* _Try it_: Would you go through the records below and copy each line with the string "return"?

=-=-=-=-=

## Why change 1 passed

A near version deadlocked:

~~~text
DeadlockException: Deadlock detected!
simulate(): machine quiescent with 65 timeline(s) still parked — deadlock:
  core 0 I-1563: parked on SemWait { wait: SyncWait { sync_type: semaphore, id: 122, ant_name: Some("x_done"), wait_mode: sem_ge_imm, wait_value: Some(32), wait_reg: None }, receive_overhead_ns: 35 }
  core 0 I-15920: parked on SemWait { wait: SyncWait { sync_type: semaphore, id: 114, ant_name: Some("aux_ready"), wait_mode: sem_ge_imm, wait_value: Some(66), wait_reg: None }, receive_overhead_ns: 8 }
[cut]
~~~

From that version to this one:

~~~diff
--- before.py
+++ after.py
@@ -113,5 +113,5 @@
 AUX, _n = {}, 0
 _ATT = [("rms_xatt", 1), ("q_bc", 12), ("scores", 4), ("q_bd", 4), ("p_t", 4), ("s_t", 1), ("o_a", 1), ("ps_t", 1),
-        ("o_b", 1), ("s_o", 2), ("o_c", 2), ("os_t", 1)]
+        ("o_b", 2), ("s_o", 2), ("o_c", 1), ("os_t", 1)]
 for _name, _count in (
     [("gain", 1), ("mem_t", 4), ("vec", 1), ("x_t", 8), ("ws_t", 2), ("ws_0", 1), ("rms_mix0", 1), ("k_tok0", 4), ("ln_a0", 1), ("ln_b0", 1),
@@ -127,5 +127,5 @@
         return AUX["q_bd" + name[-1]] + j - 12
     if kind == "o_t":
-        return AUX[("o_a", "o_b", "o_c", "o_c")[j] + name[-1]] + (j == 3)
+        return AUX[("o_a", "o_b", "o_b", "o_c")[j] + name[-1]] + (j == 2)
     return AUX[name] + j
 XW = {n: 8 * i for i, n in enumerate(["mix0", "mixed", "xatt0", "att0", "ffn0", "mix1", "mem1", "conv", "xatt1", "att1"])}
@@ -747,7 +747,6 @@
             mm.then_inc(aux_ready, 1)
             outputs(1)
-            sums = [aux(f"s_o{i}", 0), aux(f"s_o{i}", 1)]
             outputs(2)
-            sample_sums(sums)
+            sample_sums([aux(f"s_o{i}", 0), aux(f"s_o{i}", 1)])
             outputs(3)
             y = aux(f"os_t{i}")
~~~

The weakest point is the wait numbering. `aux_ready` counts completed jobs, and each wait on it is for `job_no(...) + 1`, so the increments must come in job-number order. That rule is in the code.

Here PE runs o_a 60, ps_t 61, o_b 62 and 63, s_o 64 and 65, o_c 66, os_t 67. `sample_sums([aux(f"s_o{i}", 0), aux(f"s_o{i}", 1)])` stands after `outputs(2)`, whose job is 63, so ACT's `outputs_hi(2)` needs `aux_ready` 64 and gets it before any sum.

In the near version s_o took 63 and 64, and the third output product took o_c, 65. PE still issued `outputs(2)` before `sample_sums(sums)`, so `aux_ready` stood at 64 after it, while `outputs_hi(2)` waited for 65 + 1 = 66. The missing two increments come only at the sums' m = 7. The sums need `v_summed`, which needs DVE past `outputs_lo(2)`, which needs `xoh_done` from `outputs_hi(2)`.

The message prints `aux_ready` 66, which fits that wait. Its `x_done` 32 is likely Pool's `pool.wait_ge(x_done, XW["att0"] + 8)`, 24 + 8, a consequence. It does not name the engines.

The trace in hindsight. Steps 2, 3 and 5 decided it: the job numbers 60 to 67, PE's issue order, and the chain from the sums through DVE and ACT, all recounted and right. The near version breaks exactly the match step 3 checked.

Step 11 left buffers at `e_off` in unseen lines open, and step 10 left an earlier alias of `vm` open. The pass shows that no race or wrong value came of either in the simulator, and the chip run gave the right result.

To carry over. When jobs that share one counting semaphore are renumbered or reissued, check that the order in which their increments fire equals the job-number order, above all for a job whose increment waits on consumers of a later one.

=-=-=-=-=

* _Reply_:
         return AUX["q_bd" + name[-1]] + j - 12
-        return AUX[("o_a", "o_b", "o_c", "o_c")[j] + name[-1]] + (j == 3)
+        return AUX[("o_a", "o_b", "o_b", "o_c")[j] + name[-1]] + (j == 2)
     return AUX[name] + j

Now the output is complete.